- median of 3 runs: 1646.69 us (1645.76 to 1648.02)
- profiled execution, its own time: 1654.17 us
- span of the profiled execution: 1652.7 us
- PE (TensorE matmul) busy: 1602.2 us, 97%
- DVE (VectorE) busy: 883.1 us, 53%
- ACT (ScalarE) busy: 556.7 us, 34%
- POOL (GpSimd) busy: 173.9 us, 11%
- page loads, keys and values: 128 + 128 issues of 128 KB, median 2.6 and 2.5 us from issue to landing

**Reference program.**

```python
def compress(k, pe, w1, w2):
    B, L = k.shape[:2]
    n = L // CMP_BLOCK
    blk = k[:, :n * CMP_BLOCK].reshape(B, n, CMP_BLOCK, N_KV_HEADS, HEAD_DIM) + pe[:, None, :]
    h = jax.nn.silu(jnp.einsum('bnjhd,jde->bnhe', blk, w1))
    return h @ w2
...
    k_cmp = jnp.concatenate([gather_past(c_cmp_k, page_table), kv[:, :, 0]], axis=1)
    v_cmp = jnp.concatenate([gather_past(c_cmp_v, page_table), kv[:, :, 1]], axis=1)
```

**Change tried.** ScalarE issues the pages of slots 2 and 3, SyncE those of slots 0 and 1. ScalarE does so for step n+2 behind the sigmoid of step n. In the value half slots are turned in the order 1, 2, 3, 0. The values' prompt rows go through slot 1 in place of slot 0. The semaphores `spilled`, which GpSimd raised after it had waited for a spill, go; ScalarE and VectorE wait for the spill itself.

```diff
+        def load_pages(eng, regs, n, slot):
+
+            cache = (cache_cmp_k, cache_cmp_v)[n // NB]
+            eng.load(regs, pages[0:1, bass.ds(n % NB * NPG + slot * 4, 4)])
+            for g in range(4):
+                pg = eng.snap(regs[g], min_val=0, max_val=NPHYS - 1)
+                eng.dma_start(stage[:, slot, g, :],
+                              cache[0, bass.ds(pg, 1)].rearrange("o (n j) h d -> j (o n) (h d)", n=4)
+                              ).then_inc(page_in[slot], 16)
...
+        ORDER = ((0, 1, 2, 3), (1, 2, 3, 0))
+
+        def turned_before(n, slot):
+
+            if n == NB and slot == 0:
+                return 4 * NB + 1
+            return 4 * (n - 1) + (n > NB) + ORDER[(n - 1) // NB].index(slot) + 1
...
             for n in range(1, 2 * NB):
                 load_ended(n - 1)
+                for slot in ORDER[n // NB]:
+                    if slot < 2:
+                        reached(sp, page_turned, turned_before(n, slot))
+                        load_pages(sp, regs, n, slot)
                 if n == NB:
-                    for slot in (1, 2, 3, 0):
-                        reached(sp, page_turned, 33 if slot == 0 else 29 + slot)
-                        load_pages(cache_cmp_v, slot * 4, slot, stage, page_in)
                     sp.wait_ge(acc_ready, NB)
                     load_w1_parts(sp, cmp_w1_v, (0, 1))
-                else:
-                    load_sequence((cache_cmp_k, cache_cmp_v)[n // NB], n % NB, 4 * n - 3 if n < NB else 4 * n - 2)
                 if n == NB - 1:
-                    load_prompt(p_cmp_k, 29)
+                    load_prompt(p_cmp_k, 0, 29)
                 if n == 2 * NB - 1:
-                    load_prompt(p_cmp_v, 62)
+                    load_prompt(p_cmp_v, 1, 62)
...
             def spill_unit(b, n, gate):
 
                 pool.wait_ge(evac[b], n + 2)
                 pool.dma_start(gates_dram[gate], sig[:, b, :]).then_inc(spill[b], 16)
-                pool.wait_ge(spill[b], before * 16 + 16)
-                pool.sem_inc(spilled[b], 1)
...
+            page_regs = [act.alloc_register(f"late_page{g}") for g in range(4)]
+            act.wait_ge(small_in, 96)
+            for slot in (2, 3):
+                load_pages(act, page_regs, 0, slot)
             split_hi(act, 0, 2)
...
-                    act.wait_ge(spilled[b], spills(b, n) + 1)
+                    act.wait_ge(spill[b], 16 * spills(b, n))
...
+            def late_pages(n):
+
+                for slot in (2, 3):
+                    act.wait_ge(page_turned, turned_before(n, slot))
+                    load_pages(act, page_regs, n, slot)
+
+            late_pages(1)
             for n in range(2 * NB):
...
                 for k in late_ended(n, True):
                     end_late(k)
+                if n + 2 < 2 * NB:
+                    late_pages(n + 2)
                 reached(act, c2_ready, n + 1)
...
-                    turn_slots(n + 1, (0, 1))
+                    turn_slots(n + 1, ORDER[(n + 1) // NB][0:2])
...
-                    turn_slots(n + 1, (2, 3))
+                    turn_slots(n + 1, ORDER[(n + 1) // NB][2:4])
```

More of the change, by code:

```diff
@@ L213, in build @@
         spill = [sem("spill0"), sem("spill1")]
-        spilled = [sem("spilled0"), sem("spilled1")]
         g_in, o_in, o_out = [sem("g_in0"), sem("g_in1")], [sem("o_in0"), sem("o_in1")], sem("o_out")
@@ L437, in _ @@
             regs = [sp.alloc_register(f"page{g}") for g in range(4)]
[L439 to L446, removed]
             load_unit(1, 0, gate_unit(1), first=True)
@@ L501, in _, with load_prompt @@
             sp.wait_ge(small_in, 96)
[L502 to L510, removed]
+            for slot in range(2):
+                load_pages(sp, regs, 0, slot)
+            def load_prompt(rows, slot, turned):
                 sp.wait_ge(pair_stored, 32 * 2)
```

★ ★ ★ ★

[TASK REQUIREMENTS]
Each line of the material that contains the string "concatenate" has to be copied out.

[PROBLEM SOLUTION]
    k_cmp = jnp.concatenate([gather_past(c_cmp_k, page_table), kv[:, :, 0]], axis=1)
    v_cmp = jnp.concatenate([gather_past(c_cmp_v, page_table), kv[:, :, 1]], axis=1)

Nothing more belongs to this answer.